**Exercise details:** Every entry should be copied exactly, with nothing added or dropped.

**Source records:**
== == ==

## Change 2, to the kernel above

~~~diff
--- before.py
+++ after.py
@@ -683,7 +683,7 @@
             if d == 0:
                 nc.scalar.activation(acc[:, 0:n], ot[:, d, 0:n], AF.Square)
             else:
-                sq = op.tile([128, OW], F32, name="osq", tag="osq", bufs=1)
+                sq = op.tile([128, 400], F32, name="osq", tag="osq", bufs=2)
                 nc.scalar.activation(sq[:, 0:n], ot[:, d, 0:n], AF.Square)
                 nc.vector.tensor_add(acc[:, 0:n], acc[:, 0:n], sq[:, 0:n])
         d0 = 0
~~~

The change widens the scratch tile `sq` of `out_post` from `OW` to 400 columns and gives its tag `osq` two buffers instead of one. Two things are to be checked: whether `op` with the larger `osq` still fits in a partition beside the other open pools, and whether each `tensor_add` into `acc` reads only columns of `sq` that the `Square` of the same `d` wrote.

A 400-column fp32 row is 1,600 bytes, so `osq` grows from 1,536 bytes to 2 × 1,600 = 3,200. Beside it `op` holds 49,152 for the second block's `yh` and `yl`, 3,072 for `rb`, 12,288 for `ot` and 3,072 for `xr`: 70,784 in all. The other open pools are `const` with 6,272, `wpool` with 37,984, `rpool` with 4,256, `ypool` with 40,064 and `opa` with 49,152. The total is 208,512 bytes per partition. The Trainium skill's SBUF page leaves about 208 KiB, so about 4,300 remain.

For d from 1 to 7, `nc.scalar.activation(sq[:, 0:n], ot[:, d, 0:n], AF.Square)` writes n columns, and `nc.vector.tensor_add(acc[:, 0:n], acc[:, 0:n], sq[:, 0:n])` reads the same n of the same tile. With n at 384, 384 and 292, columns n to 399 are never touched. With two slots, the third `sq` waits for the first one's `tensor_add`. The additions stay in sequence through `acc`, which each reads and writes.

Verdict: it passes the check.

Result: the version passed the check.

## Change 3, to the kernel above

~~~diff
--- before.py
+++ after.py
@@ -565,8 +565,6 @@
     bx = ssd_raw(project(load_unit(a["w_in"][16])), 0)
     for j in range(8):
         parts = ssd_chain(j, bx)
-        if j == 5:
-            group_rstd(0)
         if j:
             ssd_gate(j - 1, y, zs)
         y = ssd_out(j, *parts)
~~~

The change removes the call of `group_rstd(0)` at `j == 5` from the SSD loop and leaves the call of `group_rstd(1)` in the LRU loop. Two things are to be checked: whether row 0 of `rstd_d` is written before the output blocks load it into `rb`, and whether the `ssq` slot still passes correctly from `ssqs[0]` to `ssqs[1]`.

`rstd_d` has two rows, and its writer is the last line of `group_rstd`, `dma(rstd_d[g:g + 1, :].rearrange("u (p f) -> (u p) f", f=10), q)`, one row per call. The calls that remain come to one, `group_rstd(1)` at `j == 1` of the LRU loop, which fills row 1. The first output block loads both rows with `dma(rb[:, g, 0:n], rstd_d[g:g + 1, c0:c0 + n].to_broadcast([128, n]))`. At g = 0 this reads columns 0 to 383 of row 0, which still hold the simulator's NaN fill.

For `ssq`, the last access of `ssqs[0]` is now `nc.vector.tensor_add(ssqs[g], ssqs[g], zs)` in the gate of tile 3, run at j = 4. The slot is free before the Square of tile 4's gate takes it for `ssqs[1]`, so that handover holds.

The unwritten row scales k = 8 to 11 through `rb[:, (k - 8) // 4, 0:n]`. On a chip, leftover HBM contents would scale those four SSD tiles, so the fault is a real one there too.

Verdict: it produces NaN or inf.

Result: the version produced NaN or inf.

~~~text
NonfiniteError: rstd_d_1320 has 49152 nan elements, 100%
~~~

== == ==

**Response:**
## Change 2, to the kernel above

~~~diff
--- before.py
+++ after.py
@@ -683,7 +683,7 @@
             if d == 0:
                 nc.scalar.activation(acc[:, 0:n], ot[:, d, 0:n], AF.Square)
             else:
-                sq = op.tile([128, OW], F32, name="osq", tag="osq", bufs=1)
+                sq = op.tile([128, 400], F32, name="osq", tag="osq", bufs=2)
                 nc.scalar.activation(sq[:, 0:n], ot[:, d, 0:n], AF.Square)
                 nc.vector.tensor_add(acc[:, 0:n], acc[:, 0:n], sq[:, 0:n])
         d0 = 0
~~~

The change widens the scratch tile `sq` of `out_post` from `OW` to 400 columns and gives its tag `osq` two buffers instead of one. Two things are to be checked: whether `op` with the larger `osq` still fits in a partition beside the other open pools, and whether each `tensor_add` into `acc` reads only columns of `sq` that the `Square` of the same `d` wrote.

A 400-column fp32 row is 1,600 bytes, so `osq` grows from 1,536 bytes to 2 × 1,600 = 3,200. Beside it `op` holds 49,152 for the second block's `yh` and `yl`, 3,072 for `rb`, 12,288 for `ot` and 3,072 for `xr`: 70,784 in all. The other open pools are `const` with 6,272, `wpool` with 37,984, `rpool` with 4,256, `ypool` with 40,064 and `opa` with 49,152. The total is 208,512 bytes per partition. The Trainium skill's SBUF page leaves about 208 KiB, so about 4,300 remain.

For d from 1 to 7, `nc.scalar.activation(sq[:, 0:n], ot[:, d, 0:n], AF.Square)` writes n columns, and `nc.vector.tensor_add(acc[:, 0:n], acc[:, 0:n], sq[:, 0:n])` reads the same n of the same tile. With n at 384, 384 and 292, columns n to 399 are never touched. With two slots, the third `sq` waits for the first one's `tensor_add`. The additions stay in sequence through `acc`, which each reads and writes.

Verdict: it passes the check.

Result: the version passed the check.

## Change 3, to the kernel above

~~~diff
--- before.py
+++ after.py
@@ -565,8 +565,6 @@
     bx = ssd_raw(project(load_unit(a["w_in"][16])), 0)
     for j in range(8):
         parts = ssd_chain(j, bx)
-        if j == 5:
-            group_rstd(0)
         if j:
             ssd_gate(j - 1, y, zs)
         y = ssd_out(j, *parts)
~~~

The change removes the call of `group_rstd(0)` at `j == 5` from the SSD loop and leaves the call of `group_rstd(1)` in the LRU loop. Two things are to be checked: whether row 0 of `rstd_d` is written before the output blocks load it into `rb`, and whether the `ssq` slot still passes correctly from `ssqs[0]` to `ssqs[1]`.

`rstd_d` has two rows, and its writer is the last line of `group_rstd`, `dma(rstd_d[g:g + 1, :].rearrange("u (p f) -> (u p) f", f=10), q)`, one row per call. The calls that remain come to one, `group_rstd(1)` at `j == 1` of the LRU loop, which fills row 1. The first output block loads both rows with `dma(rb[:, g, 0:n], rstd_d[g:g + 1, c0:c0 + n].to_broadcast([128, n]))`. At g = 0 this reads columns 0 to 383 of row 0, which still hold the simulator's NaN fill.

For `ssq`, the last access of `ssqs[0]` is now `nc.vector.tensor_add(ssqs[g], ssqs[g], zs)` in the gate of tile 3, run at j = 4. The slot is free before the Square of tile 4's gate takes it for `ssqs[1]`, so that handover holds.

The unwritten row scales k = 8 to 11 through `rb[:, (k - 8) // 4, 0:n]`. On a chip, leftover HBM contents would scale those four SSD tiles, so the fault is a real one there too.

Verdict: it produces NaN or inf.

Result: the version produced NaN or inf.

~~~text
NonfiniteError: rstd_d_1320 has 49152 nan elements, 100%
~~~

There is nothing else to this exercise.